__Exercise instructions__.
Print every line of the listing below, starting with the line that holds "4. Bank counts." and going on through the line that holds "read two PSUM", both included, and print nothing else.
** Provided records follows **
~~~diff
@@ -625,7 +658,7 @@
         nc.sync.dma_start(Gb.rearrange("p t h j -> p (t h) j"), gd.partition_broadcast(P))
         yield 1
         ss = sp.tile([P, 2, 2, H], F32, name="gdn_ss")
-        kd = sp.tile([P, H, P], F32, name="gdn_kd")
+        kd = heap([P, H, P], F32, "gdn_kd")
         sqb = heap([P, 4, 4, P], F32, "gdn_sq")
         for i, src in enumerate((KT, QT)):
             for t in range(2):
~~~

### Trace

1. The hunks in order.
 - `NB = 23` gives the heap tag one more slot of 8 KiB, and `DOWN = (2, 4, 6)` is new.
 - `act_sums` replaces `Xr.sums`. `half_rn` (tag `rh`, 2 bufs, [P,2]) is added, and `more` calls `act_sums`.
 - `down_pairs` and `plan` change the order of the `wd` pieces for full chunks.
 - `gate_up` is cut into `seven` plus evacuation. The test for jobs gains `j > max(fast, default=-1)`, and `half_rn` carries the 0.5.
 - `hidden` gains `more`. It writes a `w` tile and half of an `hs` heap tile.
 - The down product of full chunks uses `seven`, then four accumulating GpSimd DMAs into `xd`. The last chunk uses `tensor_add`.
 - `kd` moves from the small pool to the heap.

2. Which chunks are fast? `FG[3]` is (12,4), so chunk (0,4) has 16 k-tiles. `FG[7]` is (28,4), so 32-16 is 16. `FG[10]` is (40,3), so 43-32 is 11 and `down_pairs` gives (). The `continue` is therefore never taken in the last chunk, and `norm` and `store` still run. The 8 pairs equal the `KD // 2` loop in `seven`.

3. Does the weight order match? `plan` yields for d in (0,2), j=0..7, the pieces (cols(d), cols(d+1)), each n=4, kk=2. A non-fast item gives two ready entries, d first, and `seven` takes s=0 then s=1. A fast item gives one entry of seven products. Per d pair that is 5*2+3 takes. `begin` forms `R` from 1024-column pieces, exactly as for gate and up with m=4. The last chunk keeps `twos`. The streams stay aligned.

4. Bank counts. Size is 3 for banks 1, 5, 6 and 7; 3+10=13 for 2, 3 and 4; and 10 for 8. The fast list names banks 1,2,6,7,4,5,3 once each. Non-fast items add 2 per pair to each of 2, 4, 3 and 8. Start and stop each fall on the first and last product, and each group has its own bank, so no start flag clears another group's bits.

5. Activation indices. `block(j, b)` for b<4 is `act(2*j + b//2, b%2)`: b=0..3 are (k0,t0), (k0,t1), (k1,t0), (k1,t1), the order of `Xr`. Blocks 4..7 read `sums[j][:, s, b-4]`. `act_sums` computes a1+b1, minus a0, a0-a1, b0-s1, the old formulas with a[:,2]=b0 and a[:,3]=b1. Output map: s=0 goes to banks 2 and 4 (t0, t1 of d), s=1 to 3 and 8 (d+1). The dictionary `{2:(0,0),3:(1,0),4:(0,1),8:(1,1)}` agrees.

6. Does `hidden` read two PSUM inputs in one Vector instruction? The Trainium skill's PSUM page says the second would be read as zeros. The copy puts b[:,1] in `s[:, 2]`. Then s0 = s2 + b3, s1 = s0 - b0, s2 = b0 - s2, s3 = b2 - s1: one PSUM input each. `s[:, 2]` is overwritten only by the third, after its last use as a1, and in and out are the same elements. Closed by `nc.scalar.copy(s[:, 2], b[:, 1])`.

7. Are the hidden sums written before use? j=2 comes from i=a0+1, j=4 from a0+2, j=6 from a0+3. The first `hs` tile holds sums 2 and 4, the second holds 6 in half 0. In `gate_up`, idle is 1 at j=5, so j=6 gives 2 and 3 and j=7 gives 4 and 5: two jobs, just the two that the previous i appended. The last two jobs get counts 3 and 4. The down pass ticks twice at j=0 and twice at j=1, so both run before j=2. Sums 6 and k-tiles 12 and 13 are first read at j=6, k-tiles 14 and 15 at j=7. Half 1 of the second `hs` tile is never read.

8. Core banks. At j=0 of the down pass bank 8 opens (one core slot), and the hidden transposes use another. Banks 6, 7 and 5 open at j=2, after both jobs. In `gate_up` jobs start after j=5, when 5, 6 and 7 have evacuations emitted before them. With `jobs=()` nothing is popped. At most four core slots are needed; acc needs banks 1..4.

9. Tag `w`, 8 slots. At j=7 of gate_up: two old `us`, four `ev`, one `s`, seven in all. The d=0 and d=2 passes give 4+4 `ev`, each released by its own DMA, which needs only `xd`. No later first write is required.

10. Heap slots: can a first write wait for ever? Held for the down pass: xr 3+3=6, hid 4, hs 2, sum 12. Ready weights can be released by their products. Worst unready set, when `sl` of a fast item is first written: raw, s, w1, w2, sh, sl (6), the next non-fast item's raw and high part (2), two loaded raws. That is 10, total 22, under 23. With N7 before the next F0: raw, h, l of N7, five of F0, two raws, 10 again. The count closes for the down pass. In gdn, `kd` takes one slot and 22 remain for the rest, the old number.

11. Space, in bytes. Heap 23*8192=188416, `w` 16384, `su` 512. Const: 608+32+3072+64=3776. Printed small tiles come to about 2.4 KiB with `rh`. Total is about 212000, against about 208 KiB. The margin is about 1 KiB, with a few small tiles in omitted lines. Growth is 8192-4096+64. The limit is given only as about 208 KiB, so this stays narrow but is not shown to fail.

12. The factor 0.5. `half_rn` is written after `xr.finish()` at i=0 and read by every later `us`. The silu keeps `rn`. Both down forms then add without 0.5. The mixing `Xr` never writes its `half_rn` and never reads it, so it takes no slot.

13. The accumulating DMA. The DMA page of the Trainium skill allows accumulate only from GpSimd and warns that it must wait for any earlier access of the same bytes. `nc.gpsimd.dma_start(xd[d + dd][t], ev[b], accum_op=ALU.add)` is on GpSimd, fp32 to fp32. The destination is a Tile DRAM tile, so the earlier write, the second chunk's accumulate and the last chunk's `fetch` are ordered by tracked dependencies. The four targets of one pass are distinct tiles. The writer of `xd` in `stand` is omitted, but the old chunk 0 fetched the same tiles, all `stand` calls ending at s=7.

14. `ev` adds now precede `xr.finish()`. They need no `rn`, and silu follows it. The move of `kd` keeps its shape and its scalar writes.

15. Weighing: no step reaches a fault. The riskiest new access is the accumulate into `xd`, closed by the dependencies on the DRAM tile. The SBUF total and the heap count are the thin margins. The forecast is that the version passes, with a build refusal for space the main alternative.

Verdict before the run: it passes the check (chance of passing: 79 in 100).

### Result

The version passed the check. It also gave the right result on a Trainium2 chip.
** End of Provided records **
__Result for this exercise__.
4. Bank counts. Size is 3 for banks 1, 5, 6 and 7; 3+10=13 for 2, 3 and 4; and 10 for 8. The fast list names banks 1,2,6,7,4,5,3 once each. Non-fast items add 2 per pair to each of 2, 4, 3 and 8. Start and stop each fall on the first and last product, and each group has its own bank, so no start flag clears another group's bits.

5. Activation indices. `block(j, b)` for b<4 is `act(2*j + b//2, b%2)`: b=0..3 are (k0,t0), (k0,t1), (k1,t0), (k1,t1), the order of `Xr`. Blocks 4..7 read `sums[j][:, s, b-4]`. `act_sums` computes a1+b1, minus a0, a0-a1, b0-s1, the old formulas with a[:,2]=b0 and a[:,3]=b1. Output map: s=0 goes to banks 2 and 4 (t0, t1 of d), s=1 to 3 and 8 (d+1). The dictionary `{2:(0,0),3:(1,0),4:(0,1),8:(1,1)}` agrees.

6. Does `hidden` read two PSUM inputs in one Vector instruction? The Trainium skill's PSUM page says the second would be read as zeros. The copy puts b[:,1] in `s[:, 2]`. Then s0 = s2 + b3, s1 = s0 - b0, s2 = b0 - s2, s3 = b2 - s1: one PSUM input each. `s[:, 2]` is overwritten only by the third, after its last use as a1, and in and out are the same elements. Closed by `nc.scalar.copy(s[:, 2], b[:, 1])`.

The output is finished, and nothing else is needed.